(Stored items from a collection)
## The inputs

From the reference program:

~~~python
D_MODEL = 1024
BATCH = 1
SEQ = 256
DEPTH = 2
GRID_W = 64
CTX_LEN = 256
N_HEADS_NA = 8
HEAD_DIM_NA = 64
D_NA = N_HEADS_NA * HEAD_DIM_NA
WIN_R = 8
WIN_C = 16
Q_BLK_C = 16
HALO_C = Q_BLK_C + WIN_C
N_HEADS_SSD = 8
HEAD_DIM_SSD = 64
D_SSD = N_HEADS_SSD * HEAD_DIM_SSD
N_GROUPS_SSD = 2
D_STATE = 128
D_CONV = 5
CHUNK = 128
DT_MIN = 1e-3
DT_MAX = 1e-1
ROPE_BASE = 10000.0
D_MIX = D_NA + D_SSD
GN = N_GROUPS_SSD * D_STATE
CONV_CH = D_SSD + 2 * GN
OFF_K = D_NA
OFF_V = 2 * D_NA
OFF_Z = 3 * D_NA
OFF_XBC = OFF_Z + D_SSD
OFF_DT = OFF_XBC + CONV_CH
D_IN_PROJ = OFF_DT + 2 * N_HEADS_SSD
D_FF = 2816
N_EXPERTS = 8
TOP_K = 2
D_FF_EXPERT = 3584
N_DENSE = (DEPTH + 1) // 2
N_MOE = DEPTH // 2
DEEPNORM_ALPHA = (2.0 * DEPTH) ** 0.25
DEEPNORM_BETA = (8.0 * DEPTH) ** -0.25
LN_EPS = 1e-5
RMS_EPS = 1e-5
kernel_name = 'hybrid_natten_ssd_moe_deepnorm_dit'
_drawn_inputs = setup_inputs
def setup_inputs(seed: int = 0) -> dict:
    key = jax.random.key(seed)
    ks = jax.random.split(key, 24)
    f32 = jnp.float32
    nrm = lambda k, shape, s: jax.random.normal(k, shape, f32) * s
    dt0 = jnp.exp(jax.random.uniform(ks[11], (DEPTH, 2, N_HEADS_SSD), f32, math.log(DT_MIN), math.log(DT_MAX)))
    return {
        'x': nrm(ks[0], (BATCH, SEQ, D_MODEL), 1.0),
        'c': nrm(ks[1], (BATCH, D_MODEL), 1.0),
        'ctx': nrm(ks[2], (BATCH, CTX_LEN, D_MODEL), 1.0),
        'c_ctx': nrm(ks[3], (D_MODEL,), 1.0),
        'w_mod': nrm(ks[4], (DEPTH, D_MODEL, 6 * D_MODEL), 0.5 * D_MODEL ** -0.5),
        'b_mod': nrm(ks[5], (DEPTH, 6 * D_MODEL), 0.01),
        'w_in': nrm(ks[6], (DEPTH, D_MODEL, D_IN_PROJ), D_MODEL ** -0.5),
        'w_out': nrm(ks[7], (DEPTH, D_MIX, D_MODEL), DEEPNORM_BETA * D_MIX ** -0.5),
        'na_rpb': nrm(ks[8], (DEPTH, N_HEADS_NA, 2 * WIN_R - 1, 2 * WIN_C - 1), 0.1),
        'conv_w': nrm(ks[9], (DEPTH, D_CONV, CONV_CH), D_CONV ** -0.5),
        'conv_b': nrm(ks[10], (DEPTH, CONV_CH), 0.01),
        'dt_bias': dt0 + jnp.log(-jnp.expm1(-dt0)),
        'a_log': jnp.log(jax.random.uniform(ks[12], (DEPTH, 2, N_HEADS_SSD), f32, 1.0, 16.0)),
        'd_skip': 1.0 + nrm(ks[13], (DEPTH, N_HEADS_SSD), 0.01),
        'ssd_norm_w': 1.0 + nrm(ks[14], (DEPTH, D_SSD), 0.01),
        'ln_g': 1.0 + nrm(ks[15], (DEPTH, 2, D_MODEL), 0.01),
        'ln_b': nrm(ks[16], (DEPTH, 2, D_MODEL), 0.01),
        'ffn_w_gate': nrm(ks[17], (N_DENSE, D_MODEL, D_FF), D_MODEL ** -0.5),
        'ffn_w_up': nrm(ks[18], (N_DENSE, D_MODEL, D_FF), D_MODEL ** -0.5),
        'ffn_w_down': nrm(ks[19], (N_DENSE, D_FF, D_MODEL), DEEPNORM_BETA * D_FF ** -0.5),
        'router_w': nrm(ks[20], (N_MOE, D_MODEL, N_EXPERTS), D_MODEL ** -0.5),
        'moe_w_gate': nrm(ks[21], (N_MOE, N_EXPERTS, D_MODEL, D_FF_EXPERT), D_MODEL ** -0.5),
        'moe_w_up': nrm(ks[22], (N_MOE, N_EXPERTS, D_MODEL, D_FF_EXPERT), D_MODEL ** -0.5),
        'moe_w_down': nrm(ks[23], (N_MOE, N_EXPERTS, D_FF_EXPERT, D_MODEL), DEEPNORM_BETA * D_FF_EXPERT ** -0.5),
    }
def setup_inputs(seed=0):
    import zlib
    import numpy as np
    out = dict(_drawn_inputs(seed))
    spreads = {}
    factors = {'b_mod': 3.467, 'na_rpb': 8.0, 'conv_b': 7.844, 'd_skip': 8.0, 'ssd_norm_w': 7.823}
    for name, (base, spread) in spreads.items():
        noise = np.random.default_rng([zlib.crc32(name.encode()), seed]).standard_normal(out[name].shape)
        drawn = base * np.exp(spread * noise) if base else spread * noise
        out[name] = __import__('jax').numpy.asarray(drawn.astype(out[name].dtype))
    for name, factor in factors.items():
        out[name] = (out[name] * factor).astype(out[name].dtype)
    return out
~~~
---
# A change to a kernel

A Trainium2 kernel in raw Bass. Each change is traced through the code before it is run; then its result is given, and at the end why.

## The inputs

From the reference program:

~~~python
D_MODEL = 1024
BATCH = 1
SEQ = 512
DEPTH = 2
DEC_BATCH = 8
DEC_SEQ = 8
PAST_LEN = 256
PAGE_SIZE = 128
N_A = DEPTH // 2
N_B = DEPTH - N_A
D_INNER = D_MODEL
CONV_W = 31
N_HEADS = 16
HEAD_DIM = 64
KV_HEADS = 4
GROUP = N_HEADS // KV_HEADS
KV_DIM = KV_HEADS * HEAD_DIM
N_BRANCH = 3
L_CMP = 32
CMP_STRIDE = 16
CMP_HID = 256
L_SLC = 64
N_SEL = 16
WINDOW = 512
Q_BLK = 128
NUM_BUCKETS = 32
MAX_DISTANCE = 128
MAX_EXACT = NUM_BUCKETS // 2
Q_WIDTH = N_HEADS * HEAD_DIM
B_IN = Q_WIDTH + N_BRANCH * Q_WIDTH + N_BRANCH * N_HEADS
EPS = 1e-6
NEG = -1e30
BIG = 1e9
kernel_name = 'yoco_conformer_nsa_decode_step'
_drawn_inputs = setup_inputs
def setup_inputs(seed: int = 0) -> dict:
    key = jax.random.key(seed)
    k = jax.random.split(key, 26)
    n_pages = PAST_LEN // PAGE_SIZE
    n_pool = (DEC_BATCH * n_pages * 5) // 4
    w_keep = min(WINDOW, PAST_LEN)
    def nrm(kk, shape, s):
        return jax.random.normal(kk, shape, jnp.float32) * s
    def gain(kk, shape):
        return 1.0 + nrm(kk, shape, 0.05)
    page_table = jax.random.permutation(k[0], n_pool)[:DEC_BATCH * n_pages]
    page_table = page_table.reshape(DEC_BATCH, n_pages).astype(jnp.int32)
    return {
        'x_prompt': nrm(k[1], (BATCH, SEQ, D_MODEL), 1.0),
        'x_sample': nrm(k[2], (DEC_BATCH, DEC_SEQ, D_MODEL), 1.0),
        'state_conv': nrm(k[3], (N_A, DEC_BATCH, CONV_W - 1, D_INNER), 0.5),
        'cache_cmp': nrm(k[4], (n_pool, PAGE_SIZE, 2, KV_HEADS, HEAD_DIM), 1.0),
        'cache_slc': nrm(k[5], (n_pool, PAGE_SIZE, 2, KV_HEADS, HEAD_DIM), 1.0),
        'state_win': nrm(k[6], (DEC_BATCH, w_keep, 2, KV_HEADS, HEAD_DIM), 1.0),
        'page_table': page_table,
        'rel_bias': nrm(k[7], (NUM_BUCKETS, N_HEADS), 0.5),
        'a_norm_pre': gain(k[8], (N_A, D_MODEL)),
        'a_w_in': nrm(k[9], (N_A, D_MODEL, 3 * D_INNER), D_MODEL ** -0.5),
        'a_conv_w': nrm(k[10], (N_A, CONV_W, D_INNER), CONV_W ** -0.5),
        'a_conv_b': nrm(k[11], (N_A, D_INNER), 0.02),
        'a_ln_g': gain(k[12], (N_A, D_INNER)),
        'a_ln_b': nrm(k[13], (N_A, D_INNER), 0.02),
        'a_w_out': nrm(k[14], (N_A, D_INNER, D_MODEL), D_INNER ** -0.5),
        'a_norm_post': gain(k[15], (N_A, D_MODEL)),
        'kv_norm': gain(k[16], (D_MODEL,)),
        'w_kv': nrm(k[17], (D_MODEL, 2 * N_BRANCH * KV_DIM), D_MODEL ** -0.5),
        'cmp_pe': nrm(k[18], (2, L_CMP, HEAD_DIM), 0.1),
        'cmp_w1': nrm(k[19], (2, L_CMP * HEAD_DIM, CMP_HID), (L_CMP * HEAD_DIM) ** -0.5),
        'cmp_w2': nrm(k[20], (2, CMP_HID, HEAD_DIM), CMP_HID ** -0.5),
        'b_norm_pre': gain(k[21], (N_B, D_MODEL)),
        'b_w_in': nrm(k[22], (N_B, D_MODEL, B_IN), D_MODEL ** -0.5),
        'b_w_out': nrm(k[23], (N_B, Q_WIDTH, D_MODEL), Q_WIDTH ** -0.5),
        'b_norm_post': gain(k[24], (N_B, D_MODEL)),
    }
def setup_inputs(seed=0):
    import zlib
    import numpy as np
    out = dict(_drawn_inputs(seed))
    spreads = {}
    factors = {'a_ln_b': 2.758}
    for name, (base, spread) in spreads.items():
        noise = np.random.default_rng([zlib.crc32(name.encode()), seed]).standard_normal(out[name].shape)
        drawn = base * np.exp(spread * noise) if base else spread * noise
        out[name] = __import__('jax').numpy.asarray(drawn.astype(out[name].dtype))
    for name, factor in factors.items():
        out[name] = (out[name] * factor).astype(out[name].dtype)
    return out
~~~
==
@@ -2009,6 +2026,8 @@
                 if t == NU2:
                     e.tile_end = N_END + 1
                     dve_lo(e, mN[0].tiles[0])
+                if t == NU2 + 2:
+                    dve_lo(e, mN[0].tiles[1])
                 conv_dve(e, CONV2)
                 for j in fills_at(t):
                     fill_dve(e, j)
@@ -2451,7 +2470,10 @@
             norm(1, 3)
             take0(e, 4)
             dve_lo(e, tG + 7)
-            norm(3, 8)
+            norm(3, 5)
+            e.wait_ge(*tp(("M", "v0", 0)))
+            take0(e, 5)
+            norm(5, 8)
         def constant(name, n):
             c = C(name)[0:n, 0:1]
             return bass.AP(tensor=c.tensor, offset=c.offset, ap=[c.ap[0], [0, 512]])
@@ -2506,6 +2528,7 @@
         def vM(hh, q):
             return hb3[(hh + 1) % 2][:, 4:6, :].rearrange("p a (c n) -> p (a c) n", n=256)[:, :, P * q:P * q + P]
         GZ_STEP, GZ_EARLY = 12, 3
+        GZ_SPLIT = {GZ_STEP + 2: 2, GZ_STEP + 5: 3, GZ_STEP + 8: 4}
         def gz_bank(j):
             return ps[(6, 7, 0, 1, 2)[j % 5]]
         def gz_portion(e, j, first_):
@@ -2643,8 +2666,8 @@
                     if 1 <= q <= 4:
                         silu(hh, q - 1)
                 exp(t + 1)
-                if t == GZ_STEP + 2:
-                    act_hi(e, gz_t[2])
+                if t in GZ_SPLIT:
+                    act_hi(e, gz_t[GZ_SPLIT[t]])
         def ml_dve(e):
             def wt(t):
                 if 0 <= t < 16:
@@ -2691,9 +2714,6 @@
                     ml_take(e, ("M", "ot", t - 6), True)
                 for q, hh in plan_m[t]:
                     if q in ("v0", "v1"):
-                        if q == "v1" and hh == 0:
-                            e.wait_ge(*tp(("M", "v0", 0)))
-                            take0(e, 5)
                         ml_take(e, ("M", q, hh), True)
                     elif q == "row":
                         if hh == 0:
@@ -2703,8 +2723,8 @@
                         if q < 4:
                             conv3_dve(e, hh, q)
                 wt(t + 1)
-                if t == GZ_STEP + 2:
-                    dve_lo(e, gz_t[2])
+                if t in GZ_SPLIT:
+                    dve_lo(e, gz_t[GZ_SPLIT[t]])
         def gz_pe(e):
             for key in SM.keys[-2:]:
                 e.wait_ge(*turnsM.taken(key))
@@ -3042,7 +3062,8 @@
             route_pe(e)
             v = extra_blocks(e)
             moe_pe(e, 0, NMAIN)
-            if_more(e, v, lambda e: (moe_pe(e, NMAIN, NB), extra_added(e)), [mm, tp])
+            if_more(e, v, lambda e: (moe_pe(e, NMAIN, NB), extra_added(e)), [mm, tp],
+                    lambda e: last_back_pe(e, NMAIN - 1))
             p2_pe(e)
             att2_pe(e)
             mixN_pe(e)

Task goal: Will you return exactly the lines above from the one with "DT_MAX = 1e-1" down to the one with "RMS_EPS = 1e-5", counting both as part of the range?

Task response:
DT_MAX = 1e-1
ROPE_BASE = 10000.0
D_MIX = D_NA + D_SSD
GN = N_GROUPS_SSD * D_STATE
CONV_CH = D_SSD + 2 * GN
OFF_K = D_NA
OFF_V = 2 * D_NA
OFF_Z = 3 * D_NA
OFF_XBC = OFF_Z + D_SSD
OFF_DT = OFF_XBC + CONV_CH
D_IN_PROJ = OFF_DT + 2 * N_HEADS_SSD
D_FF = 2816
N_EXPERTS = 8
TOP_K = 2
D_FF_EXPERT = 3584
N_DENSE = (DEPTH + 1) // 2
N_MOE = DEPTH // 2
DEEPNORM_ALPHA = (2.0 * DEPTH) ** 0.25
DEEPNORM_BETA = (8.0 * DEPTH) ** -0.25
LN_EPS = 1e-5
RMS_EPS = 1e-5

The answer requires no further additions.